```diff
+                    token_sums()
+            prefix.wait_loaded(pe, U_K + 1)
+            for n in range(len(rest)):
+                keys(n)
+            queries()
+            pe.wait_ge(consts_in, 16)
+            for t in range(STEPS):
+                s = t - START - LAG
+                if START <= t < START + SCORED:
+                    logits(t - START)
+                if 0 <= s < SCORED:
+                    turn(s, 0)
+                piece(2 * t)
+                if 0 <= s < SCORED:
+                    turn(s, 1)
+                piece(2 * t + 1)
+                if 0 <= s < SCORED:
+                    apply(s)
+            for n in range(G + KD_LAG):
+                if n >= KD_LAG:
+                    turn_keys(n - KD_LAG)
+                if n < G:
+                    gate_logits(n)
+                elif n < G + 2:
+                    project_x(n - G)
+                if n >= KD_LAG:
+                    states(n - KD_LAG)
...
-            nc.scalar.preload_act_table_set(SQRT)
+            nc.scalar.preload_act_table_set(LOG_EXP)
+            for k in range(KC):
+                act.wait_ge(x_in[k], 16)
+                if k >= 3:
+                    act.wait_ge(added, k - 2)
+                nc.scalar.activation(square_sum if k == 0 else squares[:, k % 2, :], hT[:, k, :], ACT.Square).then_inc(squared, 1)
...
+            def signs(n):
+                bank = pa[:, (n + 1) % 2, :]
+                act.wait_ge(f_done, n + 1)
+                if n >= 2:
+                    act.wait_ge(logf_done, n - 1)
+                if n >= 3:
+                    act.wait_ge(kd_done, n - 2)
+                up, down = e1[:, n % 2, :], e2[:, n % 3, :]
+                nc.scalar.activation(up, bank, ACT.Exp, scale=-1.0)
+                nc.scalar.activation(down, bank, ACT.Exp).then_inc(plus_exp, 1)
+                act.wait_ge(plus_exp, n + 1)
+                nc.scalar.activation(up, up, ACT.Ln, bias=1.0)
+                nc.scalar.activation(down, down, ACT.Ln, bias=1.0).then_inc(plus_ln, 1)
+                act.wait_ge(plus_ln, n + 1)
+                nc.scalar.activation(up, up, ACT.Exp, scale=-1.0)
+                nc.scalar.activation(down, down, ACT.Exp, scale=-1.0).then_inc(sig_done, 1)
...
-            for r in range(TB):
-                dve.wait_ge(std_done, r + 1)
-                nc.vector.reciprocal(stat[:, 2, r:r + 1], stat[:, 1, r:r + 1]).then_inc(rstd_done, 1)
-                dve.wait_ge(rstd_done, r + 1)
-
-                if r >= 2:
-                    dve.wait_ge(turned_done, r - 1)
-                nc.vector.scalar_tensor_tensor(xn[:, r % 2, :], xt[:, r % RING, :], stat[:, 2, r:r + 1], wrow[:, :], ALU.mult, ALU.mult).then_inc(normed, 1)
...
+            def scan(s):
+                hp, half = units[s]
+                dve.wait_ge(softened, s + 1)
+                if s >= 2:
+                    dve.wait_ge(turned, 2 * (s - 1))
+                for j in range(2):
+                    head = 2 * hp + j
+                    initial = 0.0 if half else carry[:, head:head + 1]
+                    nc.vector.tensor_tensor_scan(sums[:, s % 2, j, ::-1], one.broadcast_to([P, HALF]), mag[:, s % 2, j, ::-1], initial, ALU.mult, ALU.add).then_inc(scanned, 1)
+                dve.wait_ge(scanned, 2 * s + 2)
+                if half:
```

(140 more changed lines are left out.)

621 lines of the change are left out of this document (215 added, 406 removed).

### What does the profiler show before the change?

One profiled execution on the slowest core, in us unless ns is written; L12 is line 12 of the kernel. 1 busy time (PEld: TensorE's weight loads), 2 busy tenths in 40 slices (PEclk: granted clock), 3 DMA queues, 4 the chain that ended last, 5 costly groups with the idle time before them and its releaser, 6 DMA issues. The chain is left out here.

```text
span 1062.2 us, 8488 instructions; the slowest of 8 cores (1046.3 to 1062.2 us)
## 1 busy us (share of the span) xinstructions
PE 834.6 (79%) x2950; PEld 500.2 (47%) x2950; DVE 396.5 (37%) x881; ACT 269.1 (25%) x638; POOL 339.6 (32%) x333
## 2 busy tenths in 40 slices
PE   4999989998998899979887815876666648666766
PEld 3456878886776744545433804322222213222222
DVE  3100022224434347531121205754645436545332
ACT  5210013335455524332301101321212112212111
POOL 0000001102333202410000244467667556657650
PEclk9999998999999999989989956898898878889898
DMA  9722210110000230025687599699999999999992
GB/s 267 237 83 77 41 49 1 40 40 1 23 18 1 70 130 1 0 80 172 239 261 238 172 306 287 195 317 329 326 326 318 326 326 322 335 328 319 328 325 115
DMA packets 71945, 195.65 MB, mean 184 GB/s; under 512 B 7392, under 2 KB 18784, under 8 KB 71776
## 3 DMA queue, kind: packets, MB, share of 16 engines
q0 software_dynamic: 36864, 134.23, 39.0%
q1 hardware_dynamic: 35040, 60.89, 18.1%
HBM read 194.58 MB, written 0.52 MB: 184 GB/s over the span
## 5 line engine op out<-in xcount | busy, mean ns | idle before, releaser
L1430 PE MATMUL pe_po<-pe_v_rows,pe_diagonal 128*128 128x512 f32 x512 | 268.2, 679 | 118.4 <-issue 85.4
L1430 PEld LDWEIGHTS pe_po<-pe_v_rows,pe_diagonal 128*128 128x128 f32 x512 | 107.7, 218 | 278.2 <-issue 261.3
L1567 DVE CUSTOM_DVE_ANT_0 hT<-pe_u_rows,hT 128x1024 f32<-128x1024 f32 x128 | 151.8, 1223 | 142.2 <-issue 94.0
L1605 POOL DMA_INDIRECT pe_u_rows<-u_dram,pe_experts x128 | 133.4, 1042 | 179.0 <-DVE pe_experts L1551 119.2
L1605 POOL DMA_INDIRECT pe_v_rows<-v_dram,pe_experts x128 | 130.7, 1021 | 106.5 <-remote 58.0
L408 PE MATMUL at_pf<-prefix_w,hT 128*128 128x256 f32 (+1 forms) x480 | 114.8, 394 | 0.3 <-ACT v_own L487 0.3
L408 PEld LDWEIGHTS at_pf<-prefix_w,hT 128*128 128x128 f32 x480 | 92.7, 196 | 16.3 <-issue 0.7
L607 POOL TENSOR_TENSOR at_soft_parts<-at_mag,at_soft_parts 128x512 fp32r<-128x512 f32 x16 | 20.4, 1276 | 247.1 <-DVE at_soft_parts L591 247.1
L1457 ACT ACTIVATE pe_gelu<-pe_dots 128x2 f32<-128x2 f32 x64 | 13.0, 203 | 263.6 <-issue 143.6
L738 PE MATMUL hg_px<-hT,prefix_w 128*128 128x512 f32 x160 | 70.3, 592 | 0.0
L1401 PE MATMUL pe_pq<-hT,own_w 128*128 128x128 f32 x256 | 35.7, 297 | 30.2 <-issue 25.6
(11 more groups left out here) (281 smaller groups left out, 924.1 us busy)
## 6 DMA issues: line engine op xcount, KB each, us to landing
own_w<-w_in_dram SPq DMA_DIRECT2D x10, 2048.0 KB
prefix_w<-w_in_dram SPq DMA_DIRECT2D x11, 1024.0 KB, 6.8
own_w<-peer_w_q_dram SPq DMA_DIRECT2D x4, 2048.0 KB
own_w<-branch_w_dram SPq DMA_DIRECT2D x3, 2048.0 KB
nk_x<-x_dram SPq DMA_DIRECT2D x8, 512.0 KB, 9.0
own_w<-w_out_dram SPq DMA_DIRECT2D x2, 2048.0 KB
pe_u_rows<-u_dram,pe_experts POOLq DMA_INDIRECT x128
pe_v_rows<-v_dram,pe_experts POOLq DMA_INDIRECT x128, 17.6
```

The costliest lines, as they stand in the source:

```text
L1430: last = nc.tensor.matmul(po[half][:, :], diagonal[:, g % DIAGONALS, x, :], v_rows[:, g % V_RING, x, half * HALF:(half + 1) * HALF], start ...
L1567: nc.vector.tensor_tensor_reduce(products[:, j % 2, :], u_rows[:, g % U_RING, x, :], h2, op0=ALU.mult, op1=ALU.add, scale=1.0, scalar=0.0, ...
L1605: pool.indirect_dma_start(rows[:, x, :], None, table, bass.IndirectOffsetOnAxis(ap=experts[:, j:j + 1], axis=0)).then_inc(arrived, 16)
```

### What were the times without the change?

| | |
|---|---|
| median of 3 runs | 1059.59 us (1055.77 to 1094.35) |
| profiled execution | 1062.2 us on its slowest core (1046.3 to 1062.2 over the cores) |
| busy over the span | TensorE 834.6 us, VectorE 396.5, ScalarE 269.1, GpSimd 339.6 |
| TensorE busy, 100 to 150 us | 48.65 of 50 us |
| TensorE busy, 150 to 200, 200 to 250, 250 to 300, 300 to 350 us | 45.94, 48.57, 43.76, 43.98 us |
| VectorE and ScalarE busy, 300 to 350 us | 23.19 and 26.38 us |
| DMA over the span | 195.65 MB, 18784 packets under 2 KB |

++++++

» **How to complete this task**: Copy out each line of the records where the string "cores" appears.

» **Worked solution**:
span 1062.2 us, 8488 instructions; the slowest of 8 cores (1046.3 to 1062.2 us)
| profiled execution | 1062.2 us on its slowest core (1046.3 to 1062.2 over the cores) |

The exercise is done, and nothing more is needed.